* _Required action_:
Please repeat exactly the lines below from the one containing "GDN_WIDTH = GDN_HEADS * GDN_HEAD_DIM" down to the one containing "w_in: float32 [1, 1024, 5656]", both included, and nothing else.

* _Material provided_:
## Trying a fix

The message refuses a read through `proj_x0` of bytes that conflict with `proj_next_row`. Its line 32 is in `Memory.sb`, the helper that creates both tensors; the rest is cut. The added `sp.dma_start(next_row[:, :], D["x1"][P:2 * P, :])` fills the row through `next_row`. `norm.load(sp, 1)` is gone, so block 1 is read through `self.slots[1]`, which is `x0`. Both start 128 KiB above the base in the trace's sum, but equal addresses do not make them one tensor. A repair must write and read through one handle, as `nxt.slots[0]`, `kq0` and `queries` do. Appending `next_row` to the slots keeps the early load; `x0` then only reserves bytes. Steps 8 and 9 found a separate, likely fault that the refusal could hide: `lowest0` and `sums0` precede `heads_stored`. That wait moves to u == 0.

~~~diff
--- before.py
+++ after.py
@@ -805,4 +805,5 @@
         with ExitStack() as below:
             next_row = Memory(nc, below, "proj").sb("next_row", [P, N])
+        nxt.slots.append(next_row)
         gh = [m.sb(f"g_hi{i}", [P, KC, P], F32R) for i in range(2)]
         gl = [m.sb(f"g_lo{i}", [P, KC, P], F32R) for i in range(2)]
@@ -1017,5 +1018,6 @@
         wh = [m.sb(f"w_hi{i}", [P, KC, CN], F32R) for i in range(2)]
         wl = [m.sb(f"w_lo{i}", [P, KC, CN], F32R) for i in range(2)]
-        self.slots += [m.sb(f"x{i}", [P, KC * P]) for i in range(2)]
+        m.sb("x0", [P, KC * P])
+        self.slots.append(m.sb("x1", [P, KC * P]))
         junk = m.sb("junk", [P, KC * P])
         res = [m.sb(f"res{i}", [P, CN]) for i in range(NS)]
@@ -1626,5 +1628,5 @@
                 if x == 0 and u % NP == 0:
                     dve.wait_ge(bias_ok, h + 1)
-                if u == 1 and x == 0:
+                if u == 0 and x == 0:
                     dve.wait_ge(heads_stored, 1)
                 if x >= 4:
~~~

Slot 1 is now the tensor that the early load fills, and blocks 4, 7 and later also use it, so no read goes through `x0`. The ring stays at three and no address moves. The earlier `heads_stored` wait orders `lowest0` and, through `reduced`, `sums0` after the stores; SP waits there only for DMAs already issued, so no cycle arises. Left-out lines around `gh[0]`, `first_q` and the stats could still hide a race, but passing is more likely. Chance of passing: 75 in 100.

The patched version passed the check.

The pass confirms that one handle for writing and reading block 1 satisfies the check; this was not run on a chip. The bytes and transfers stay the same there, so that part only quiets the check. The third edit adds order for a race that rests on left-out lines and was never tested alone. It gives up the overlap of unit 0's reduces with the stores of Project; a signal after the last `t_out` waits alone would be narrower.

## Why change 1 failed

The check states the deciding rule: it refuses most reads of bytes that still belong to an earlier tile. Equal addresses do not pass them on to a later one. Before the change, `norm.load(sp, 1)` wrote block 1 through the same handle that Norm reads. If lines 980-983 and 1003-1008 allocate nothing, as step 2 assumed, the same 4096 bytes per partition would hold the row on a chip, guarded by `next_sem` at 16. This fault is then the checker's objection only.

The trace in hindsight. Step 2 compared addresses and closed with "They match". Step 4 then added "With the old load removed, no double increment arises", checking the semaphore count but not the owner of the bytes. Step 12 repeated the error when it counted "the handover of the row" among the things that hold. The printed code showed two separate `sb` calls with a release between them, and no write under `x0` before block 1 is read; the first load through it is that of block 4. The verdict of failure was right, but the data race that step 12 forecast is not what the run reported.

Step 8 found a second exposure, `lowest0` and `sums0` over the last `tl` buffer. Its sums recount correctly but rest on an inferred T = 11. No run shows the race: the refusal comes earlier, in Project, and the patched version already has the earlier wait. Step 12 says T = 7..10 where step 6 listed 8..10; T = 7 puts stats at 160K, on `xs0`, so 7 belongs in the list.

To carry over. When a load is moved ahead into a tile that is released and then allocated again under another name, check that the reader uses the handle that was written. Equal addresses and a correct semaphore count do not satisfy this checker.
---
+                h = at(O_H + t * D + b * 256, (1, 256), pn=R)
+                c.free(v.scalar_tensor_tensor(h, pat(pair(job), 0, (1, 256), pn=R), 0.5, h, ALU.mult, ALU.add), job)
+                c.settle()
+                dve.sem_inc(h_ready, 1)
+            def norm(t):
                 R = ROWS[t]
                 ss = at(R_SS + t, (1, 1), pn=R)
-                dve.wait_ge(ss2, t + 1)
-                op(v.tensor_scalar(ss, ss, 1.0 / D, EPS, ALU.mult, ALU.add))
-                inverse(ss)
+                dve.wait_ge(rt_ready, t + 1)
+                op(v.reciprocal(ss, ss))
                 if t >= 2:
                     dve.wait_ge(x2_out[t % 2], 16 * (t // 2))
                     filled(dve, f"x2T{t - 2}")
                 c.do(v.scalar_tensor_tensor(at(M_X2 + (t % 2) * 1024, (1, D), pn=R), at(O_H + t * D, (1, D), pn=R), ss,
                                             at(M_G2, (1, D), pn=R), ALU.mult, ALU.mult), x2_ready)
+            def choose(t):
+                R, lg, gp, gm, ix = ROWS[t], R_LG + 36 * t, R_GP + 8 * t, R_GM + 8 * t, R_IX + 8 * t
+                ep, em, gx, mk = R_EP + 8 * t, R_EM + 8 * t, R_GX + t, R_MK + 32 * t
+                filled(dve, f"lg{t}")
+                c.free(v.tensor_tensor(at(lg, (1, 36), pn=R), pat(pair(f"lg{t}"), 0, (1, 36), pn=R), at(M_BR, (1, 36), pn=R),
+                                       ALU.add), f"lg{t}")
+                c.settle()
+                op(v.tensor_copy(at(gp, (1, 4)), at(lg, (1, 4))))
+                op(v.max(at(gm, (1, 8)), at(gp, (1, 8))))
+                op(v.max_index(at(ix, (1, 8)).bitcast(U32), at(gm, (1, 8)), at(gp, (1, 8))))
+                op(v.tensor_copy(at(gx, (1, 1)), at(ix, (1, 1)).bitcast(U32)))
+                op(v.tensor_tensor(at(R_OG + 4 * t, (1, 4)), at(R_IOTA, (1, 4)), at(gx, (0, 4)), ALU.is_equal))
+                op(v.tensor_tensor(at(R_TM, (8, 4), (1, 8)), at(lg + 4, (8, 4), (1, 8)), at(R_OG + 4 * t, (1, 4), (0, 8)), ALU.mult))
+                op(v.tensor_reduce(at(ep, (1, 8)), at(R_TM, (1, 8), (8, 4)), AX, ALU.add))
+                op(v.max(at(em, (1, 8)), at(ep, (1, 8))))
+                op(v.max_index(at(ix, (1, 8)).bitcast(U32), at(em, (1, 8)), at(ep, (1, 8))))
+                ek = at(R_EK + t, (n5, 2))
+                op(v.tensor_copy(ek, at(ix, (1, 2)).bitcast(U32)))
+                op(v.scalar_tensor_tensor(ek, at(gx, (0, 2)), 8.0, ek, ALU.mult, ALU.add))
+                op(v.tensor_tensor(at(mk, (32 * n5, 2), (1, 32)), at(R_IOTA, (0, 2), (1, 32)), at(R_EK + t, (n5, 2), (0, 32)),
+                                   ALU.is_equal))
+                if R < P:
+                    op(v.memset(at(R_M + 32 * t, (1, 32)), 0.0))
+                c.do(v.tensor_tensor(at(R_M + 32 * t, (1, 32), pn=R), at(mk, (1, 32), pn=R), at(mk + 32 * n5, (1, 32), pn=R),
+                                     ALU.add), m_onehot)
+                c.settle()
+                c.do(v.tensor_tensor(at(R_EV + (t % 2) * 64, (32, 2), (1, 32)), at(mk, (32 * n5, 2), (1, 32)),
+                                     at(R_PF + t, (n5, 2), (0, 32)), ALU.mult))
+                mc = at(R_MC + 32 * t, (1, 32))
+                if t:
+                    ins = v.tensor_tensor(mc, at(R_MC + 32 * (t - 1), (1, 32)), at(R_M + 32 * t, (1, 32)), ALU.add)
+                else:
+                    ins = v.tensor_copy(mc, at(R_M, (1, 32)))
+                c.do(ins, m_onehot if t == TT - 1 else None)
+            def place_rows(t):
---
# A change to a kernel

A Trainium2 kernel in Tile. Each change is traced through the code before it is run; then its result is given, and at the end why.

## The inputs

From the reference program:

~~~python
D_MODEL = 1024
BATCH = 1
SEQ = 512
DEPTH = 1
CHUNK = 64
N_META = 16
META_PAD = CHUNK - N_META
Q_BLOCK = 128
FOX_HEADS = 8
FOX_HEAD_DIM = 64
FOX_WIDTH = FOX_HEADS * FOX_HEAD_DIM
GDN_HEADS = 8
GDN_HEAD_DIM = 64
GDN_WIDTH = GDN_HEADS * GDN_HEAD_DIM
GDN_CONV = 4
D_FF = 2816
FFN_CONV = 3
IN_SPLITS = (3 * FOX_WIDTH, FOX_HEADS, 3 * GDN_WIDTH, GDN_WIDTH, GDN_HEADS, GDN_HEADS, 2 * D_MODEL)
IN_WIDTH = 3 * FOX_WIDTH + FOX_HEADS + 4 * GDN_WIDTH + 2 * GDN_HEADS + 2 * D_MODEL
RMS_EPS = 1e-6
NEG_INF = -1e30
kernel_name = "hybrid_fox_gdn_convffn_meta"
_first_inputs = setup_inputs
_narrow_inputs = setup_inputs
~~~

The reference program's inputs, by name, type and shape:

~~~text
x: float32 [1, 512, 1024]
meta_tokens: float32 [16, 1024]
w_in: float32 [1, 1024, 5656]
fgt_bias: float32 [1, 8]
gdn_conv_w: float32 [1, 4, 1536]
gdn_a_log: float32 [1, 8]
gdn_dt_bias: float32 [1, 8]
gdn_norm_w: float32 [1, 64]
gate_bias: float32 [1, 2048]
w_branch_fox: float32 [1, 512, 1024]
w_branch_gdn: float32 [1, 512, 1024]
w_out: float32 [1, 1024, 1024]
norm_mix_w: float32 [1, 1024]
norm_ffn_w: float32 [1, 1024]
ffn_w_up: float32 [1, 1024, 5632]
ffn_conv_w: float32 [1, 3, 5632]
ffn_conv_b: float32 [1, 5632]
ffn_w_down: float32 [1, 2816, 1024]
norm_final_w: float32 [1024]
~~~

* _Exercise result_:
GDN_WIDTH = GDN_HEADS * GDN_HEAD_DIM
GDN_CONV = 4
D_FF = 2816
FFN_CONV = 3
IN_SPLITS = (3 * FOX_WIDTH, FOX_HEADS, 3 * GDN_WIDTH, GDN_WIDTH, GDN_HEADS, GDN_HEADS, 2 * D_MODEL)
IN_WIDTH = 3 * FOX_WIDTH + FOX_HEADS + 4 * GDN_WIDTH + 2 * GDN_HEADS + 2 * D_MODEL
RMS_EPS = 1e-6
NEG_INF = -1e30
kernel_name = "hybrid_fox_gdn_convffn_meta"
_first_inputs = setup_inputs
_narrow_inputs = setup_inputs
~~~

The reference program's inputs, by name, type and shape:

~~~text
x: float32 [1, 512, 1024]
meta_tokens: float32 [16, 1024]
w_in: float32 [1, 1024, 5656]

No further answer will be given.